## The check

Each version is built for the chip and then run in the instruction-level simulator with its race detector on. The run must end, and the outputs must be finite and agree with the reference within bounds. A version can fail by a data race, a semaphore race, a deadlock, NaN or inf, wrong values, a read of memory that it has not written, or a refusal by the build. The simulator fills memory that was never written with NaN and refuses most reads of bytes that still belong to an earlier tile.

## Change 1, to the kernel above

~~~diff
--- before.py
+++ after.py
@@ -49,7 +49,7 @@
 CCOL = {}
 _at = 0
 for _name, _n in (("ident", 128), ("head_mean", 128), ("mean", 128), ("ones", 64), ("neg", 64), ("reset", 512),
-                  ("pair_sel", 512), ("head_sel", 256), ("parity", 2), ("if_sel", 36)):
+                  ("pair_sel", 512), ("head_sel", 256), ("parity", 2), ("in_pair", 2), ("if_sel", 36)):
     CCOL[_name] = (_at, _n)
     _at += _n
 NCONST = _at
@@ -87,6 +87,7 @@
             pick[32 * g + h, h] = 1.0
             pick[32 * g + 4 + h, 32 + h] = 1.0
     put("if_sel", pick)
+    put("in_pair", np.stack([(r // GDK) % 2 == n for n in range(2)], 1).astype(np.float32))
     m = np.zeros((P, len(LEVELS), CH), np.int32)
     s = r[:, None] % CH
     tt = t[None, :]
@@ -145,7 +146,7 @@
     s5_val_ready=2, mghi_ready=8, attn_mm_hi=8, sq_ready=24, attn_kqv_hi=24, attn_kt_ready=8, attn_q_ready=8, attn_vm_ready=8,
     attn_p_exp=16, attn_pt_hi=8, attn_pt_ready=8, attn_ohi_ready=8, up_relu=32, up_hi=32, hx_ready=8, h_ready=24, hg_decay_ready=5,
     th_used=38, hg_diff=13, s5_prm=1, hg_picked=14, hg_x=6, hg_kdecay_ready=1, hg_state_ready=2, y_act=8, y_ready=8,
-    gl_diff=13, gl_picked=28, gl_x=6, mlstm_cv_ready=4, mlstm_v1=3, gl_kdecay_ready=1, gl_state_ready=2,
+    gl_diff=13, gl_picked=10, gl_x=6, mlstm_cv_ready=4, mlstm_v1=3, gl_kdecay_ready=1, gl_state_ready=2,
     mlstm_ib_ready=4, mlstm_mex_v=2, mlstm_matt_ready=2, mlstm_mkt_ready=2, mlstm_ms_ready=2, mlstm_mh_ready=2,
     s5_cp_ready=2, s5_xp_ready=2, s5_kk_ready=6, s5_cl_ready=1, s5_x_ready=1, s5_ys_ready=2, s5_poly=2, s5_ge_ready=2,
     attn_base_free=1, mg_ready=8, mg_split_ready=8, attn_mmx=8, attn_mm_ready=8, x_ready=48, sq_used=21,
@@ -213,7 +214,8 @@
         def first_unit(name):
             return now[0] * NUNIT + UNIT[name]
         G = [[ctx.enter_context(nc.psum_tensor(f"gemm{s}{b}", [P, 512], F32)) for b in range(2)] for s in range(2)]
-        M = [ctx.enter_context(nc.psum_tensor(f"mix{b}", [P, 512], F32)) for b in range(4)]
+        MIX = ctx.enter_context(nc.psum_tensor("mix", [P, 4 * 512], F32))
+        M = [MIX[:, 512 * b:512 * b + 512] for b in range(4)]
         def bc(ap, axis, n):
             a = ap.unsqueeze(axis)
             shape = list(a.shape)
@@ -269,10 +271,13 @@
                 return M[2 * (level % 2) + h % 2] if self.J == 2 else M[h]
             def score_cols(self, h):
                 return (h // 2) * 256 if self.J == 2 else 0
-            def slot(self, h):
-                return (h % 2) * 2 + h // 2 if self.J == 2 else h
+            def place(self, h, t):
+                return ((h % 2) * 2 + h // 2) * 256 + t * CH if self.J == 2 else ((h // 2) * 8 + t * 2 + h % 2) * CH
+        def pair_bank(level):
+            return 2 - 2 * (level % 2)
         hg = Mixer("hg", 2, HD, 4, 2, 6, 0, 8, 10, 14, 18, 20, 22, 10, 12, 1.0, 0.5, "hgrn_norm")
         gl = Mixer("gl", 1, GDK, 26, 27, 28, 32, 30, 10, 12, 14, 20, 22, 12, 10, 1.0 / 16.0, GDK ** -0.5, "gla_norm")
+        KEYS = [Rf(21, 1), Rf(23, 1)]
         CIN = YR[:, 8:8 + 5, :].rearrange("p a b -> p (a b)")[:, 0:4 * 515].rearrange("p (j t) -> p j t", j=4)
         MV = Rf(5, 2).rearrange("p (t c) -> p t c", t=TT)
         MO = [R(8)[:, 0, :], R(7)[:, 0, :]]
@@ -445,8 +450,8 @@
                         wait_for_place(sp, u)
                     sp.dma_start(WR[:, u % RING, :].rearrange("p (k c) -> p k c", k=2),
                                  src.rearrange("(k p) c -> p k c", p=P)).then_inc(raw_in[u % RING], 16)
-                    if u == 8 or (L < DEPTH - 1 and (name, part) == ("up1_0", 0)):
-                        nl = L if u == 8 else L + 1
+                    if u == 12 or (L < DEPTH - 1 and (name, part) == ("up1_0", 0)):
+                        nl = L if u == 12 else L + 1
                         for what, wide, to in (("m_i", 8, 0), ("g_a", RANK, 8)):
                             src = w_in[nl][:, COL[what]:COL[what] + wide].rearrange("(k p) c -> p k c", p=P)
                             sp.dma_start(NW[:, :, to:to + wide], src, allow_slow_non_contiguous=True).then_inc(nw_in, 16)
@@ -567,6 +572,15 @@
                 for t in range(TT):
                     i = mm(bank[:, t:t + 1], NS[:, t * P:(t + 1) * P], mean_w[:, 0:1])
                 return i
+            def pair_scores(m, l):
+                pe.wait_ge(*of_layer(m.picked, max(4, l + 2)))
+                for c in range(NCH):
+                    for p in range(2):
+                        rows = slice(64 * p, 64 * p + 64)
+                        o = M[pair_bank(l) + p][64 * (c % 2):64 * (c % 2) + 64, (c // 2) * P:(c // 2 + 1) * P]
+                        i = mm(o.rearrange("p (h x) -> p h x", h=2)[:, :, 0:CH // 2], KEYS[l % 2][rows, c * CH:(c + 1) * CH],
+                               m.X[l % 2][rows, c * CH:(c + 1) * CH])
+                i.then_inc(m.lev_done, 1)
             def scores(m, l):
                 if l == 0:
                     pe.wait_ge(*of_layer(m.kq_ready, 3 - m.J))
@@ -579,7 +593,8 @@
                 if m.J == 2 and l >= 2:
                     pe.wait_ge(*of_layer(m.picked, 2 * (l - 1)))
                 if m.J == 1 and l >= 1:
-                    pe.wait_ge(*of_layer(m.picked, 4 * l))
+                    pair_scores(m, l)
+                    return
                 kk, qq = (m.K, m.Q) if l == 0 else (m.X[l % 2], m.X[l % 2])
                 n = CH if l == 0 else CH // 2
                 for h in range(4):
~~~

--------

• Goal of the exercise: Once more, give all the records exactly as they were written.

• Response:
## The check

Each version is built for the chip and then run in the instruction-level simulator with its race detector on. The run must end, and the outputs must be finite and agree with the reference within bounds. A version can fail by a data race, a semaphore race, a deadlock, NaN or inf, wrong values, a read of memory that it has not written, or a refusal by the build. The simulator fills memory that was never written with NaN and refuses most reads of bytes that still belong to an earlier tile.

## Change 1, to the kernel above

~~~diff
--- before.py
+++ after.py
@@ -49,7 +49,7 @@
 CCOL = {}
 _at = 0
 for _name, _n in (("ident", 128), ("head_mean", 128), ("mean", 128), ("ones", 64), ("neg", 64), ("reset", 512),
-                  ("pair_sel", 512), ("head_sel", 256), ("parity", 2), ("if_sel", 36)):
+                  ("pair_sel", 512), ("head_sel", 256), ("parity", 2), ("in_pair", 2), ("if_sel", 36)):
     CCOL[_name] = (_at, _n)
     _at += _n
 NCONST = _at
@@ -87,6 +87,7 @@
             pick[32 * g + h, h] = 1.0
             pick[32 * g + 4 + h, 32 + h] = 1.0
     put("if_sel", pick)
+    put("in_pair", np.stack([(r // GDK) % 2 == n for n in range(2)], 1).astype(np.float32))
     m = np.zeros((P, len(LEVELS), CH), np.int32)
     s = r[:, None] % CH
     tt = t[None, :]
@@ -145,7 +146,7 @@
     s5_val_ready=2, mghi_ready=8, attn_mm_hi=8, sq_ready=24, attn_kqv_hi=24, attn_kt_ready=8, attn_q_ready=8, attn_vm_ready=8,
     attn_p_exp=16, attn_pt_hi=8, attn_pt_ready=8, attn_ohi_ready=8, up_relu=32, up_hi=32, hx_ready=8, h_ready=24, hg_decay_ready=5,
     th_used=38, hg_diff=13, s5_prm=1, hg_picked=14, hg_x=6, hg_kdecay_ready=1, hg_state_ready=2, y_act=8, y_ready=8,
-    gl_diff=13, gl_picked=28, gl_x=6, mlstm_cv_ready=4, mlstm_v1=3, gl_kdecay_ready=1, gl_state_ready=2,
+    gl_diff=13, gl_picked=10, gl_x=6, mlstm_cv_ready=4, mlstm_v1=3, gl_kdecay_ready=1, gl_state_ready=2,
     mlstm_ib_ready=4, mlstm_mex_v=2, mlstm_matt_ready=2, mlstm_mkt_ready=2, mlstm_ms_ready=2, mlstm_mh_ready=2,
     s5_cp_ready=2, s5_xp_ready=2, s5_kk_ready=6, s5_cl_ready=1, s5_x_ready=1, s5_ys_ready=2, s5_poly=2, s5_ge_ready=2,
     attn_base_free=1, mg_ready=8, mg_split_ready=8, attn_mmx=8, attn_mm_ready=8, x_ready=48, sq_used=21,
@@ -213,7 +214,8 @@
         def first_unit(name):
             return now[0] * NUNIT + UNIT[name]
         G = [[ctx.enter_context(nc.psum_tensor(f"gemm{s}{b}", [P, 512], F32)) for b in range(2)] for s in range(2)]
-        M = [ctx.enter_context(nc.psum_tensor(f"mix{b}", [P, 512], F32)) for b in range(4)]
+        MIX = ctx.enter_context(nc.psum_tensor("mix", [P, 4 * 512], F32))
+        M = [MIX[:, 512 * b:512 * b + 512] for b in range(4)]
         def bc(ap, axis, n):
             a = ap.unsqueeze(axis)
             shape = list(a.shape)
@@ -269,10 +271,13 @@
                 return M[2 * (level % 2) + h % 2] if self.J == 2 else M[h]
             def score_cols(self, h):
                 return (h // 2) * 256 if self.J == 2 else 0
-            def slot(self, h):
-                return (h % 2) * 2 + h // 2 if self.J == 2 else h
+            def place(self, h, t):
+                return ((h % 2) * 2 + h // 2) * 256 + t * CH if self.J == 2 else ((h // 2) * 8 + t * 2 + h % 2) * CH
+        def pair_bank(level):
+            return 2 - 2 * (level % 2)
         hg = Mixer("hg", 2, HD, 4, 2, 6, 0, 8, 10, 14, 18, 20, 22, 10, 12, 1.0, 0.5, "hgrn_norm")
         gl = Mixer("gl", 1, GDK, 26, 27, 28, 32, 30, 10, 12, 14, 20, 22, 12, 10, 1.0 / 16.0, GDK ** -0.5, "gla_norm")
+        KEYS = [Rf(21, 1), Rf(23, 1)]
         CIN = YR[:, 8:8 + 5, :].rearrange("p a b -> p (a b)")[:, 0:4 * 515].rearrange("p (j t) -> p j t", j=4)
         MV = Rf(5, 2).rearrange("p (t c) -> p t c", t=TT)
         MO = [R(8)[:, 0, :], R(7)[:, 0, :]]
@@ -445,8 +450,8 @@
                         wait_for_place(sp, u)
                     sp.dma_start(WR[:, u % RING, :].rearrange("p (k c) -> p k c", k=2),
                                  src.rearrange("(k p) c -> p k c", p=P)).then_inc(raw_in[u % RING], 16)
-                    if u == 8 or (L < DEPTH - 1 and (name, part) == ("up1_0", 0)):
-                        nl = L if u == 8 else L + 1
+                    if u == 12 or (L < DEPTH - 1 and (name, part) == ("up1_0", 0)):
+                        nl = L if u == 12 else L + 1
                         for what, wide, to in (("m_i", 8, 0), ("g_a", RANK, 8)):
                             src = w_in[nl][:, COL[what]:COL[what] + wide].rearrange("(k p) c -> p k c", p=P)
                             sp.dma_start(NW[:, :, to:to + wide], src, allow_slow_non_contiguous=True).then_inc(nw_in, 16)
@@ -567,6 +572,15 @@
                 for t in range(TT):
                     i = mm(bank[:, t:t + 1], NS[:, t * P:(t + 1) * P], mean_w[:, 0:1])
                 return i
+            def pair_scores(m, l):
+                pe.wait_ge(*of_layer(m.picked, max(4, l + 2)))
+                for c in range(NCH):
+                    for p in range(2):
+                        rows = slice(64 * p, 64 * p + 64)
+                        o = M[pair_bank(l) + p][64 * (c % 2):64 * (c % 2) + 64, (c // 2) * P:(c // 2 + 1) * P]
+                        i = mm(o.rearrange("p (h x) -> p h x", h=2)[:, :, 0:CH // 2], KEYS[l % 2][rows, c * CH:(c + 1) * CH],
+                               m.X[l % 2][rows, c * CH:(c + 1) * CH])
+                i.then_inc(m.lev_done, 1)
             def scores(m, l):
                 if l == 0:
                     pe.wait_ge(*of_layer(m.kq_ready, 3 - m.J))
@@ -579,7 +593,8 @@
                 if m.J == 2 and l >= 2:
                     pe.wait_ge(*of_layer(m.picked, 2 * (l - 1)))
                 if m.J == 1 and l >= 1:
-                    pe.wait_ge(*of_layer(m.picked, 4 * l))
+                    pair_scores(m, l)
+                    return
                 kk, qq = (m.K, m.Q) if l == 0 else (m.X[l % 2], m.X[l % 2])
                 n = CH if l == 0 else CH // 2
                 for h in range(4):
~~~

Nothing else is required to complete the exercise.